Comb through the entries for "ident" and pull out each line that holds it.

■ **Provided records**
[Start of section]
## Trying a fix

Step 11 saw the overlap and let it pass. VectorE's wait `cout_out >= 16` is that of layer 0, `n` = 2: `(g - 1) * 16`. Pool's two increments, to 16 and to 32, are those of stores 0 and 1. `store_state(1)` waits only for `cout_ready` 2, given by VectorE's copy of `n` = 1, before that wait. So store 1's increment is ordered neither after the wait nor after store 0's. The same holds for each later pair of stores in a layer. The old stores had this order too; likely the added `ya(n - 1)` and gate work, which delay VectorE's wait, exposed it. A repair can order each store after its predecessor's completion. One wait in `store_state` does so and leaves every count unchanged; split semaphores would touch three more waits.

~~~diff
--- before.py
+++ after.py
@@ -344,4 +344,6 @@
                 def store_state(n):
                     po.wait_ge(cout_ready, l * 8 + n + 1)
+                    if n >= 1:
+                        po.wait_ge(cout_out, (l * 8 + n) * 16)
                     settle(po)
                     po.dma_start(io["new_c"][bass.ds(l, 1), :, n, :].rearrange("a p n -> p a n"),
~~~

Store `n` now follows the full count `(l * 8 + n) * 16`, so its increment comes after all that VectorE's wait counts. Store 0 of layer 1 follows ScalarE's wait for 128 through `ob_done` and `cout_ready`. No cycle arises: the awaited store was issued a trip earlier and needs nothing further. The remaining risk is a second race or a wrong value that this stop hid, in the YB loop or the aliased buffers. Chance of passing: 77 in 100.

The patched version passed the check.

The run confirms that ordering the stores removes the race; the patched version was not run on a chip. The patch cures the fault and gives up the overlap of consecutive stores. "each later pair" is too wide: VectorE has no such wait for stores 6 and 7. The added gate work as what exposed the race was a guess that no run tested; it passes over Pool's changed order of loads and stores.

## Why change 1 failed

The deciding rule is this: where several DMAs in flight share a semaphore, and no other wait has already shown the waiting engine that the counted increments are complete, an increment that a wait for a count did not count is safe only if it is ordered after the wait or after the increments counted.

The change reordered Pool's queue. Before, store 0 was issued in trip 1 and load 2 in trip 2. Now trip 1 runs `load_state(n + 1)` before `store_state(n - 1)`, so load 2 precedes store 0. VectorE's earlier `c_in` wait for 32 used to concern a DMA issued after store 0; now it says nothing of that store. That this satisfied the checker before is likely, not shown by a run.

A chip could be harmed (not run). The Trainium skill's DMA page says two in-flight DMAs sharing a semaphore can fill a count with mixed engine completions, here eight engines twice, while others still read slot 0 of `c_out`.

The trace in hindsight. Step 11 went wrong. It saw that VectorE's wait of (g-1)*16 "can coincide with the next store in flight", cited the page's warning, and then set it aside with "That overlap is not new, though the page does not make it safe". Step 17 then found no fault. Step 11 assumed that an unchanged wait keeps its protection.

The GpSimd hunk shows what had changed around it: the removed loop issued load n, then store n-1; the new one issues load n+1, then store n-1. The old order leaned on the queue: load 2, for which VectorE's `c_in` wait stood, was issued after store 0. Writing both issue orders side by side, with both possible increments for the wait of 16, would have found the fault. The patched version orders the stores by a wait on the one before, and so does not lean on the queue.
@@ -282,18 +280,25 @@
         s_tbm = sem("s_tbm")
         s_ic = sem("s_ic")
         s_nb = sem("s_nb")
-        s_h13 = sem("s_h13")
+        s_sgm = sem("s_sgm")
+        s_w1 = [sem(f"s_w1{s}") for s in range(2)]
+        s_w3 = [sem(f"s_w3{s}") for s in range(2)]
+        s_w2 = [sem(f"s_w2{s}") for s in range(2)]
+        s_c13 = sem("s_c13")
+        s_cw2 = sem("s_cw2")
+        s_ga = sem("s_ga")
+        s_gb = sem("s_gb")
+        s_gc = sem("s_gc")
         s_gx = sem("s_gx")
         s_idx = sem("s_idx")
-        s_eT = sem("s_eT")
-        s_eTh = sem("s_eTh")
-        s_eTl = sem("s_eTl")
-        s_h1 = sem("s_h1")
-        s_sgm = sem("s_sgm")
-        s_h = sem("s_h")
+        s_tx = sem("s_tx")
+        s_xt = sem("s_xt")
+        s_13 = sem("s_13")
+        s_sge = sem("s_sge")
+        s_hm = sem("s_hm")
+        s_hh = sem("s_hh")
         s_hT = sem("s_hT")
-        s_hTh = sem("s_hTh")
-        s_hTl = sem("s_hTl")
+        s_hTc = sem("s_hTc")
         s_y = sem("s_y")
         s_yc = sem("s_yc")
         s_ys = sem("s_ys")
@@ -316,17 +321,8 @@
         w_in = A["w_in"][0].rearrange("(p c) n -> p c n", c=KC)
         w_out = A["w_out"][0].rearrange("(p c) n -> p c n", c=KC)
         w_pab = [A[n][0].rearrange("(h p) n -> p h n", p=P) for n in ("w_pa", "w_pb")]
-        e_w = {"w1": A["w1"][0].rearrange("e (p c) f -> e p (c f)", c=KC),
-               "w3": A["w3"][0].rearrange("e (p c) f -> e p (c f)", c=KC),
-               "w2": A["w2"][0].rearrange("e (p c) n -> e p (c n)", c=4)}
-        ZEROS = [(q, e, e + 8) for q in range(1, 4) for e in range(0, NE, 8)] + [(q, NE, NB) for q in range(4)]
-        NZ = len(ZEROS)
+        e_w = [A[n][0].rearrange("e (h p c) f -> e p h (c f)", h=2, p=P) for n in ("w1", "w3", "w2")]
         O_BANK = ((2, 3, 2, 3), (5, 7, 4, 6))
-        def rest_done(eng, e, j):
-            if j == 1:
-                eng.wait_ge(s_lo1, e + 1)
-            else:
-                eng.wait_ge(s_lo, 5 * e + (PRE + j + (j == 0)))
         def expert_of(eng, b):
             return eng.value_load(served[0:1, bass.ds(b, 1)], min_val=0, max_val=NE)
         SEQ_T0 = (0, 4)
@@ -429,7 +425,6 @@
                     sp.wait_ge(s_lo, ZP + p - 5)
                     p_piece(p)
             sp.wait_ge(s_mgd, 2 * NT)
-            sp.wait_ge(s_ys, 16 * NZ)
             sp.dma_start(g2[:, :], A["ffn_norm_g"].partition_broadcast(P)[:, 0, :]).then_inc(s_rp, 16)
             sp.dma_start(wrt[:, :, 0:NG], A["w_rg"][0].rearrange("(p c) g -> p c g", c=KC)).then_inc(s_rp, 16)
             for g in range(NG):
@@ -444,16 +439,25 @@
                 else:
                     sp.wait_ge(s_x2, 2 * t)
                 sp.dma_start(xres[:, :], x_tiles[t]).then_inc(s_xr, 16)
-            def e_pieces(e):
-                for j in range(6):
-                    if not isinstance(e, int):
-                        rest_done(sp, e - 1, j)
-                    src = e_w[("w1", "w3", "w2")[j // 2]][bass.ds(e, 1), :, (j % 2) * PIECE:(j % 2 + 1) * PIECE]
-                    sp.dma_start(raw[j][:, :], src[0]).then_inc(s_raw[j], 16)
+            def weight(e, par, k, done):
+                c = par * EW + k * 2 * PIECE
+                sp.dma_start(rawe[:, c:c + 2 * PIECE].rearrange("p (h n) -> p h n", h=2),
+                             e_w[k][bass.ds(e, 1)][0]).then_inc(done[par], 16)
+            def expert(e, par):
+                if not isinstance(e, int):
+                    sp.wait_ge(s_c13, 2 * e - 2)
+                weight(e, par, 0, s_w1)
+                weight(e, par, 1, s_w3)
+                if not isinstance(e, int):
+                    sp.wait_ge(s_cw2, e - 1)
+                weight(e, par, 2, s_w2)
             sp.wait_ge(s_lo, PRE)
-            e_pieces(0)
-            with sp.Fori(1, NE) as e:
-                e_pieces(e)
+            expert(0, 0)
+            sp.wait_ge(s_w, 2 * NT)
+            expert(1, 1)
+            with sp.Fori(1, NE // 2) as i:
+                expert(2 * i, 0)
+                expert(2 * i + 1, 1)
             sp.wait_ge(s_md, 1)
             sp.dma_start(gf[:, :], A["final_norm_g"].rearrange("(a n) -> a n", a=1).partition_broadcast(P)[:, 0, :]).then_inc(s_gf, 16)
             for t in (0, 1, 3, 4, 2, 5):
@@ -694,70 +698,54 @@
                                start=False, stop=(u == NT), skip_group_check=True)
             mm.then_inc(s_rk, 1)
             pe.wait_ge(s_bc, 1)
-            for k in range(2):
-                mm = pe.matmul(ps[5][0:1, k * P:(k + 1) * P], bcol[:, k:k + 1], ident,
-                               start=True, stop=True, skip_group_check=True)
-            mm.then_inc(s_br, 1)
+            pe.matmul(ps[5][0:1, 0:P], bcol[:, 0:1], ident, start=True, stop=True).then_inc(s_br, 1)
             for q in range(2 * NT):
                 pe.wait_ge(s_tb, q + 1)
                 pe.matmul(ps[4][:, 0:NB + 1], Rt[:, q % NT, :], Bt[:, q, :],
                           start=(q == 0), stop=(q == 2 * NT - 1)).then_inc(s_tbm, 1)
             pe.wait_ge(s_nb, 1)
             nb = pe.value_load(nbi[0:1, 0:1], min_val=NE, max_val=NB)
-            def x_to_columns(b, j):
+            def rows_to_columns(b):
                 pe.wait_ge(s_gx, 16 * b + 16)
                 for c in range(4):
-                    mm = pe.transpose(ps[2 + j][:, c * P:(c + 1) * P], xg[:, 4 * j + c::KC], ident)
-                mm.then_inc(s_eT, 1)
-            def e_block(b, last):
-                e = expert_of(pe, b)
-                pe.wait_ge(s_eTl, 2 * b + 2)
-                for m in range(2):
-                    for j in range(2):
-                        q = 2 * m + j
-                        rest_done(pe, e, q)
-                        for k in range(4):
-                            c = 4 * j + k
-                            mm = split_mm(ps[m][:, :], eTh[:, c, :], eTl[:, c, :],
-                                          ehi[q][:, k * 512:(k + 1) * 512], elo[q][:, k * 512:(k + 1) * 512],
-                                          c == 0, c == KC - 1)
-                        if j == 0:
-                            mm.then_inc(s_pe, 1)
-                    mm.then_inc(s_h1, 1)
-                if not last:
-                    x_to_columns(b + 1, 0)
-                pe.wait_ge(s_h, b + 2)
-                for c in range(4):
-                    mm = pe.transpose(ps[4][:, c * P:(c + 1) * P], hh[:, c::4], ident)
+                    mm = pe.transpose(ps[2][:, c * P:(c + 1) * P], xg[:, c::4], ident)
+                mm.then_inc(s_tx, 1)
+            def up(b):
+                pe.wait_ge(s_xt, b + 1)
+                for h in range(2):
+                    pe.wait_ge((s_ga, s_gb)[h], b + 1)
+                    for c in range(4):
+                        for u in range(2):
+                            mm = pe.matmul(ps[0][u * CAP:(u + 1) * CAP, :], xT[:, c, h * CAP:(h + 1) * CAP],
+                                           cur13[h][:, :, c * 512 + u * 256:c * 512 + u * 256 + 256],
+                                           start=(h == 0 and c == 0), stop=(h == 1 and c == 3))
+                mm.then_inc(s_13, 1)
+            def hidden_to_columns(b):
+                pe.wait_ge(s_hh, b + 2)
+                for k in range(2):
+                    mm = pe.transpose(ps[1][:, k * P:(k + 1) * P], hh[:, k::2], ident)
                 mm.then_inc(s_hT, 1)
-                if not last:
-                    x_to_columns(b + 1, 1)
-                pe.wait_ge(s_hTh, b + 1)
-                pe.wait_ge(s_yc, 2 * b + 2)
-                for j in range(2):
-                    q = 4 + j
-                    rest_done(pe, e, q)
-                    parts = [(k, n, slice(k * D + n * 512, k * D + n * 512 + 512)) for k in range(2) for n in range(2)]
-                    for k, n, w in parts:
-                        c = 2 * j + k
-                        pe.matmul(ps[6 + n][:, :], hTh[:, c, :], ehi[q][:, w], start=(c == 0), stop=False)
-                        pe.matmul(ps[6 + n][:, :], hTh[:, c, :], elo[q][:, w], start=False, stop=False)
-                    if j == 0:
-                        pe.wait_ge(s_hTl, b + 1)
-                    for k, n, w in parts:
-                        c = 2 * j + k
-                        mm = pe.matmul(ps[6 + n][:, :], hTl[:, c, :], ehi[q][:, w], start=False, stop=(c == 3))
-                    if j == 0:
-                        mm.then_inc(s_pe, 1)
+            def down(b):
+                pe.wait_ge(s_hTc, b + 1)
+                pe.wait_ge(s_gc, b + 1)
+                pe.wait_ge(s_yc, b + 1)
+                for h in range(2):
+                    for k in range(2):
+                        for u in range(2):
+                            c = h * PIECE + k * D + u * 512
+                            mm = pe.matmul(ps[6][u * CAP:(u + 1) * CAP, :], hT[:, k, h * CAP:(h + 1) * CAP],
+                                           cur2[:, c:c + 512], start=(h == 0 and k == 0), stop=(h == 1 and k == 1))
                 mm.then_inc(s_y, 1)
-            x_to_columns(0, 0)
[End of section]
■ **Response box**
-                mm = pe.matmul(ps[5][0:1, k * P:(k + 1) * P], bcol[:, k:k + 1], ident,
+            pe.matmul(ps[5][0:1, 0:P], bcol[:, 0:1], ident, start=True, stop=True).then_inc(s_br, 1)
-                    mm = pe.transpose(ps[2 + j][:, c * P:(c + 1) * P], xg[:, 4 * j + c::KC], ident)
-                    mm = pe.transpose(ps[4][:, c * P:(c + 1) * P], hh[:, c::4], ident)
+                    mm = pe.transpose(ps[2][:, c * P:(c + 1) * P], xg[:, c::4], ident)
+                    mm = pe.transpose(ps[1][:, k * P:(k + 1) * P], hh[:, k::2], ident)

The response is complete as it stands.